Task goal:
In the data below, find every line that has the string "program", and copy it.

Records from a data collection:
○ ○ ○ ○ ○

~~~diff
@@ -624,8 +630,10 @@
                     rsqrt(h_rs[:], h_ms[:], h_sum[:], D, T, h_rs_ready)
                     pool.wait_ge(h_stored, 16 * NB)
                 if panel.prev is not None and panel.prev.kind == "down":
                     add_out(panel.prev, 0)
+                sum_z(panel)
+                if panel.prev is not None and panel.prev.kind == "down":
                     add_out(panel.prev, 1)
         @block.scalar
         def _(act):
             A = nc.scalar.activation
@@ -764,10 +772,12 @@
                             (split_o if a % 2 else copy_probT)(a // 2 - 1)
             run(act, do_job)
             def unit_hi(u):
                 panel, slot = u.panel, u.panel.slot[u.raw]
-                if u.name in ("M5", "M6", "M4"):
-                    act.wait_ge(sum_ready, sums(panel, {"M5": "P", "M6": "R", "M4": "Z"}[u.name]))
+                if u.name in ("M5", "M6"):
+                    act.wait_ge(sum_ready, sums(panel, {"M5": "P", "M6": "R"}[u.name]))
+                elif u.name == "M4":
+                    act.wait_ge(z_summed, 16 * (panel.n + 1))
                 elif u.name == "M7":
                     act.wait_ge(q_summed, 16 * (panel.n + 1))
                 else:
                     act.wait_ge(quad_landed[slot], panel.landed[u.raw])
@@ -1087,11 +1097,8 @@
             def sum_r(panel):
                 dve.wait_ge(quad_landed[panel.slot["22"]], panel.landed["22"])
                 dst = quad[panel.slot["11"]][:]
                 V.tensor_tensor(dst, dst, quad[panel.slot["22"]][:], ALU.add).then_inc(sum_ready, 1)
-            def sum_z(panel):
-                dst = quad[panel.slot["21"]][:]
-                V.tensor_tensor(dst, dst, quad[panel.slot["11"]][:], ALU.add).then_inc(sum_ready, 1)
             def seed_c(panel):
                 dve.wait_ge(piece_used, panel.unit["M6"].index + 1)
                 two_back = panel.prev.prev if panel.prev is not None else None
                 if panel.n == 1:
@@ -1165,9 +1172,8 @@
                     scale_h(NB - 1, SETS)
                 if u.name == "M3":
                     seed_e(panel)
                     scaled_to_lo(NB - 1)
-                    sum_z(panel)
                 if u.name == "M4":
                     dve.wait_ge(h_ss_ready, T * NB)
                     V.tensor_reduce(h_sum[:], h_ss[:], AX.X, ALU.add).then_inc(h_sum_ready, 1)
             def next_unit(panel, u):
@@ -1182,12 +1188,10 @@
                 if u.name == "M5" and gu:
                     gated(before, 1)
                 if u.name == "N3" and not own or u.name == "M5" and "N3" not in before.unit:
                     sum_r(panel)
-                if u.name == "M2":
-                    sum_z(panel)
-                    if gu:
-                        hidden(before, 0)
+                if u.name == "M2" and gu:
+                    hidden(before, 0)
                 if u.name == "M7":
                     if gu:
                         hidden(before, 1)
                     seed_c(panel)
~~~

○ ○ ○ ○ ○

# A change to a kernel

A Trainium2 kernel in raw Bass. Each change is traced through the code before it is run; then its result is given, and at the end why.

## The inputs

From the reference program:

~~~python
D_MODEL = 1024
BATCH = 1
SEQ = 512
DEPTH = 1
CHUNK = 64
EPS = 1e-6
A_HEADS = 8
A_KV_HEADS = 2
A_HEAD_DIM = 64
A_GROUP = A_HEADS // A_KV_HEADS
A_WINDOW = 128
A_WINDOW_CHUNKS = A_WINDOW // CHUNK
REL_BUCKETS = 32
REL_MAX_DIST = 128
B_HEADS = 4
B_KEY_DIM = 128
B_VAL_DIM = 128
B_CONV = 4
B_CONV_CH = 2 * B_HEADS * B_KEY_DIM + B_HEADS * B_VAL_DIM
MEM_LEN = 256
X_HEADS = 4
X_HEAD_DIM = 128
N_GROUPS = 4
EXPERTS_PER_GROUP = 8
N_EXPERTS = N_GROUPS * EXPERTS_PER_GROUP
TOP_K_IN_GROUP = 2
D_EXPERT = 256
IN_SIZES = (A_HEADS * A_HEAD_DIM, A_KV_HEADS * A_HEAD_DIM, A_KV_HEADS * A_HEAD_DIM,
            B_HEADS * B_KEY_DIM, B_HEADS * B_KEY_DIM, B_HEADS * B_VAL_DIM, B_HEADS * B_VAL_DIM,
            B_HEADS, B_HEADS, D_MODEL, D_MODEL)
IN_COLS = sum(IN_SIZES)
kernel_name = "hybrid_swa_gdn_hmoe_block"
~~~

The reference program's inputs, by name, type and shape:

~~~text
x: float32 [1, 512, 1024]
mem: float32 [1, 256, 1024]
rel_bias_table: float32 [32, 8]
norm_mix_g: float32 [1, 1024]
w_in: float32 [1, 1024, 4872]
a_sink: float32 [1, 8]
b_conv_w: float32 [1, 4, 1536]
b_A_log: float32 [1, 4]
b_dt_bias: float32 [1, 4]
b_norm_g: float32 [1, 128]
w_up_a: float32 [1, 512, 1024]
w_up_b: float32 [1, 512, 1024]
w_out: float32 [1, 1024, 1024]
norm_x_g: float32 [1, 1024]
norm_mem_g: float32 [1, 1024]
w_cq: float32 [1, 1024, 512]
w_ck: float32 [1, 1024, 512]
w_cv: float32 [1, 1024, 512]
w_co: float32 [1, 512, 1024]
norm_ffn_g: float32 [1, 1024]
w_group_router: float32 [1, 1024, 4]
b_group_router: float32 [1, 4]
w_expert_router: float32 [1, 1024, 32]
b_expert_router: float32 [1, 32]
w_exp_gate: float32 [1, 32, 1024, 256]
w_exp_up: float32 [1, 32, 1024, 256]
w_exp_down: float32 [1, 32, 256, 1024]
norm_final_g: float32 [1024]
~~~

○ ○ ○ ○ ○

Response to this exercise:
From the reference program:
The reference program's inputs, by name, type and shape:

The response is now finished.